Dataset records

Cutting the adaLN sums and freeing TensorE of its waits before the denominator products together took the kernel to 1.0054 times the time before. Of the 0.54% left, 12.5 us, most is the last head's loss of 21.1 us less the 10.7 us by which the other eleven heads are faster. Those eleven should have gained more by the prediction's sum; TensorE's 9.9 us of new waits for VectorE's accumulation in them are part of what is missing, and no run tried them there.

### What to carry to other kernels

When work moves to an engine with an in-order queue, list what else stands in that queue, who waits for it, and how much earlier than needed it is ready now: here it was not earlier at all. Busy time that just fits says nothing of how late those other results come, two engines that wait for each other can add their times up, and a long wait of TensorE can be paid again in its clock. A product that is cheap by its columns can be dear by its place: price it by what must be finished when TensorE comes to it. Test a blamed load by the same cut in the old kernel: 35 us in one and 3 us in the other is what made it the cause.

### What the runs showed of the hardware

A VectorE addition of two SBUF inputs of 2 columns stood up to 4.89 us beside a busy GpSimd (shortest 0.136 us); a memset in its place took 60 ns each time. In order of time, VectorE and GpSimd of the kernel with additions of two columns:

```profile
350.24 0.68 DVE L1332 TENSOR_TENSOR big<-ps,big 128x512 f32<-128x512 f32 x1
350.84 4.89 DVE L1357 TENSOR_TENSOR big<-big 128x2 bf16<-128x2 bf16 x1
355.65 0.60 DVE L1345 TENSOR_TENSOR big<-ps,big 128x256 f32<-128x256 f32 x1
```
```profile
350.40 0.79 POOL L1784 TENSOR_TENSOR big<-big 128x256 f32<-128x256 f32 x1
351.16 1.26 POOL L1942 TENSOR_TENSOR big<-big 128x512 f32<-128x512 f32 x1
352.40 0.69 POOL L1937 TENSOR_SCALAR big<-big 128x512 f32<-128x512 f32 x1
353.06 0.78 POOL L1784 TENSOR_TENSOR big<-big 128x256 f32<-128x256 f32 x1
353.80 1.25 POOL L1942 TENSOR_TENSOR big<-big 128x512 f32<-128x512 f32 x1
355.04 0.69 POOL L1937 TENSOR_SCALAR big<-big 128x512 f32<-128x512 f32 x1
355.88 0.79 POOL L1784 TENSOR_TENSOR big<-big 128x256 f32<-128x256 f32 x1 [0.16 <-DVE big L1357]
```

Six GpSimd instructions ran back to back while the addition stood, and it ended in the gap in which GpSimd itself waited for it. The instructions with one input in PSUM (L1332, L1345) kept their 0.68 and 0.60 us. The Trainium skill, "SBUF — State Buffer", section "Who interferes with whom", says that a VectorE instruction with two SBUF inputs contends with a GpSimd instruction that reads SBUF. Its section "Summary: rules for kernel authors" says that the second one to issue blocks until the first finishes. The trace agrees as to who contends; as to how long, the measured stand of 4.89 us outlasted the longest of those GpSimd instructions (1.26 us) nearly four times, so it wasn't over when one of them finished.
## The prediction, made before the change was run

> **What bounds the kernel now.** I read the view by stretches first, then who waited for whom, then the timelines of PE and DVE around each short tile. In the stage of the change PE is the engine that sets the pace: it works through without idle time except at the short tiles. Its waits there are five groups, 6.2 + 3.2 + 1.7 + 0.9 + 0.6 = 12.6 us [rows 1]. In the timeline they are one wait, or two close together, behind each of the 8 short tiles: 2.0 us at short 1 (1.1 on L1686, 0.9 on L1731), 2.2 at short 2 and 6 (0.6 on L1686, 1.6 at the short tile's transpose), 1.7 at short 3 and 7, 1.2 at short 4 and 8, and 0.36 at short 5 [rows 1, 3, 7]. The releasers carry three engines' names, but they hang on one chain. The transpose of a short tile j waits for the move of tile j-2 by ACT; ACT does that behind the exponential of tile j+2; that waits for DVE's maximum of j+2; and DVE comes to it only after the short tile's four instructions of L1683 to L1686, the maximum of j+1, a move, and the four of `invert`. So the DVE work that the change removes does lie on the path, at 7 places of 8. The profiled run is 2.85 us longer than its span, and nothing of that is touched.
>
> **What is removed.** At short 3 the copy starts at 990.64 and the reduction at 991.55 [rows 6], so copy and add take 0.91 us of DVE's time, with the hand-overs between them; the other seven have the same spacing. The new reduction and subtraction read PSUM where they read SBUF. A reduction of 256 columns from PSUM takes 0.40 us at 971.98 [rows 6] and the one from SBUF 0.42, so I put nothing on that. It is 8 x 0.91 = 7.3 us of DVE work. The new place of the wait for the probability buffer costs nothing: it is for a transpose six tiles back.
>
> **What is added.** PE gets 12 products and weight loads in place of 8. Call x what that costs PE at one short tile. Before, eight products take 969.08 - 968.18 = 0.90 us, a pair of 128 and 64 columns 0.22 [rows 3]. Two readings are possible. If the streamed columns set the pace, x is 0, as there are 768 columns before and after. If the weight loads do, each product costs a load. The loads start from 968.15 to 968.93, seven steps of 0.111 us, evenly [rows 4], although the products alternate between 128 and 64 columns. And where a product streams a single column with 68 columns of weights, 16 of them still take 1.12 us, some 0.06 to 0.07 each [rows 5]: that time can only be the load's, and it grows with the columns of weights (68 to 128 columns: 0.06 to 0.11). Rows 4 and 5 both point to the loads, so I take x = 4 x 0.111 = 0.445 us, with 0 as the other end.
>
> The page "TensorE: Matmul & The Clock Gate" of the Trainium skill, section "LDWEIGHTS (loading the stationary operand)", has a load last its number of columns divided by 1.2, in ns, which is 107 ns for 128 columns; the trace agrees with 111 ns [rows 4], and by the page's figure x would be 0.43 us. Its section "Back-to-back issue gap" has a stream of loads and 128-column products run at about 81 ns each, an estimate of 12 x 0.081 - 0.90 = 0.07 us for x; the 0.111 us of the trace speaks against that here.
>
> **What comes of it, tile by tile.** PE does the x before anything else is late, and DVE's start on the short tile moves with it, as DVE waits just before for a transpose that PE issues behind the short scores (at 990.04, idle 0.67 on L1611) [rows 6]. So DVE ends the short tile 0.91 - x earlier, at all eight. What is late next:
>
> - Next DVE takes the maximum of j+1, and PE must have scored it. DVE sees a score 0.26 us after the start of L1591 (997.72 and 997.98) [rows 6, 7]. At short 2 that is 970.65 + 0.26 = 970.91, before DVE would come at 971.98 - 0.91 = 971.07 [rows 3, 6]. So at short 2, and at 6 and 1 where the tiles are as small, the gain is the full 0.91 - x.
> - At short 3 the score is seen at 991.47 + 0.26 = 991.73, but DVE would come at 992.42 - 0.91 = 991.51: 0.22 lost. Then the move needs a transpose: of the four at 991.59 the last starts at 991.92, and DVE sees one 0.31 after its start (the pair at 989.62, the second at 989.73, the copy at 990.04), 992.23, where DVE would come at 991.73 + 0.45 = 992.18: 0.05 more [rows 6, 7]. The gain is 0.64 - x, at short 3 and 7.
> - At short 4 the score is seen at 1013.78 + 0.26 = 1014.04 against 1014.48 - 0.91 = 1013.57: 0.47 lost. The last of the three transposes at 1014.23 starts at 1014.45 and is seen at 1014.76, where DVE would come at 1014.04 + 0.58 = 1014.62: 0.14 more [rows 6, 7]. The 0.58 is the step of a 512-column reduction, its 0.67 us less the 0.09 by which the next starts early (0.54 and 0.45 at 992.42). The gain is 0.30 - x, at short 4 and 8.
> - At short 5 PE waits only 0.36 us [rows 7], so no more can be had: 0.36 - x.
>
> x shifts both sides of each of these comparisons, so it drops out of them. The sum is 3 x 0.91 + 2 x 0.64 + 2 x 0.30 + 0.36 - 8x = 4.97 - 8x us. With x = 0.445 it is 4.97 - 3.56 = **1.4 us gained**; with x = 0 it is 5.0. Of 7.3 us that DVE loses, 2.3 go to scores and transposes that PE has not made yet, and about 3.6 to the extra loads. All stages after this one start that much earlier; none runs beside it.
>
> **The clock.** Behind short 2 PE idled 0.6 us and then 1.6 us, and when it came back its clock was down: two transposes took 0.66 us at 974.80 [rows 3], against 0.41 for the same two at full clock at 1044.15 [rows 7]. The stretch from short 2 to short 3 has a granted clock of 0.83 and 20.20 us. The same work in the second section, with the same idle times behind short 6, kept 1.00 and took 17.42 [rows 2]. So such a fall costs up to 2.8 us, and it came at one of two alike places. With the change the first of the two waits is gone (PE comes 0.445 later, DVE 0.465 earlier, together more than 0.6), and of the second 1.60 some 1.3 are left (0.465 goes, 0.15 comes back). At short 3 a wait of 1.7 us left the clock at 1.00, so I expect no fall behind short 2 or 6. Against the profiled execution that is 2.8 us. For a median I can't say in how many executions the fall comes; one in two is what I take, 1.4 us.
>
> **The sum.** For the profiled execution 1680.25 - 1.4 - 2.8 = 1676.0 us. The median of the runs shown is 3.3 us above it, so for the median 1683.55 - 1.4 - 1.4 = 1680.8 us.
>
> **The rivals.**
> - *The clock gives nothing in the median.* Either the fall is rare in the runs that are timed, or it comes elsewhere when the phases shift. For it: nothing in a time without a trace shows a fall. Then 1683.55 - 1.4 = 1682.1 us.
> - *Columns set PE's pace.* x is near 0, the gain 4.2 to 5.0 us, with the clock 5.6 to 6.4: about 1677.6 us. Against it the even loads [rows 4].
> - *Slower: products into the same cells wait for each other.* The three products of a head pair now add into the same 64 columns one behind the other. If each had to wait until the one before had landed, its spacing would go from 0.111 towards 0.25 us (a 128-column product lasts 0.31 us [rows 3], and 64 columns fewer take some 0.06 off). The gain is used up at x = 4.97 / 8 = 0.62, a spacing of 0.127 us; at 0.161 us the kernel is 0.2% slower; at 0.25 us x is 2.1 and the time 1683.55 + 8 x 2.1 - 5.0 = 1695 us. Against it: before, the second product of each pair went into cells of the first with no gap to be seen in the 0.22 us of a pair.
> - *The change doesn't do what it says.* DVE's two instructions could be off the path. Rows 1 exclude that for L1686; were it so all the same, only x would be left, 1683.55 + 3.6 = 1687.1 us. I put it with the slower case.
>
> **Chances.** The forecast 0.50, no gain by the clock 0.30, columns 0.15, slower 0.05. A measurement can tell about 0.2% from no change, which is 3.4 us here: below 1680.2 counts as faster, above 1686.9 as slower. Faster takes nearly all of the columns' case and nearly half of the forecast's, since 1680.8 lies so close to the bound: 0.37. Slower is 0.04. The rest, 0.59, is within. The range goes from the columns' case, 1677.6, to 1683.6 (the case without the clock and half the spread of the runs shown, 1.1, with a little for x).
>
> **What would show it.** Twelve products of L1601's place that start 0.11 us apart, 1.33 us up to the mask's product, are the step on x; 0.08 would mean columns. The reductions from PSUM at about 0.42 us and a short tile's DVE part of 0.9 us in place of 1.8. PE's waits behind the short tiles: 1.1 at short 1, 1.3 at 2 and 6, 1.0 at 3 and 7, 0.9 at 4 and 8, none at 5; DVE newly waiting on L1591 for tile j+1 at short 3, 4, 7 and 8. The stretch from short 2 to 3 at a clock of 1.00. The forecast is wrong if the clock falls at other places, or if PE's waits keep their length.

** Exercise goal **
In the entries above, find each line that has the word "TensorE". Copy it.

** Task response **
Cutting the adaLN sums and freeing TensorE of its waits before the denominator products together took the kernel to 1.0054 times the time before. Of the 0.54% left, 12.5 us, most is the last head's loss of 21.1 us less the 10.7 us by which the other eleven heads are faster. Those eleven should have gained more by the prediction's sum; TensorE's 9.9 us of new waits for VectorE's accumulation in them are part of what is missing, and no run tried them there.
When work moves to an engine with an in-order queue, list what else stands in that queue, who waits for it, and how much earlier than needed it is ready now: here it was not earlier at all. Busy time that just fits says nothing of how late those other results come, two engines that wait for each other can add their times up, and a long wait of TensorE can be paid again in its clock. A product that is cheap by its columns can be dear by its place: price it by what must be finished when TensorE comes to it. Test a blamed load by the same cut in the old kernel: 35 us in one and 3 us in the other is what made it the cause.
> The page "TensorE: Matmul & The Clock Gate" of the Trainium skill, section "LDWEIGHTS (loading the stationary operand)", has a load last its number of columns divided by 1.2, in ns, which is 107 ns for 128 columns; the trace agrees with 111 ns [rows 4], and by the page's figure x would be 0.43 us. Its section "Back-to-back issue gap" has a stream of loads and 128-column products run at about 81 ns each, an estimate of 12 x 0.081 - 0.90 = 0.07 us for x; the 0.111 us of the trace speaks against that here.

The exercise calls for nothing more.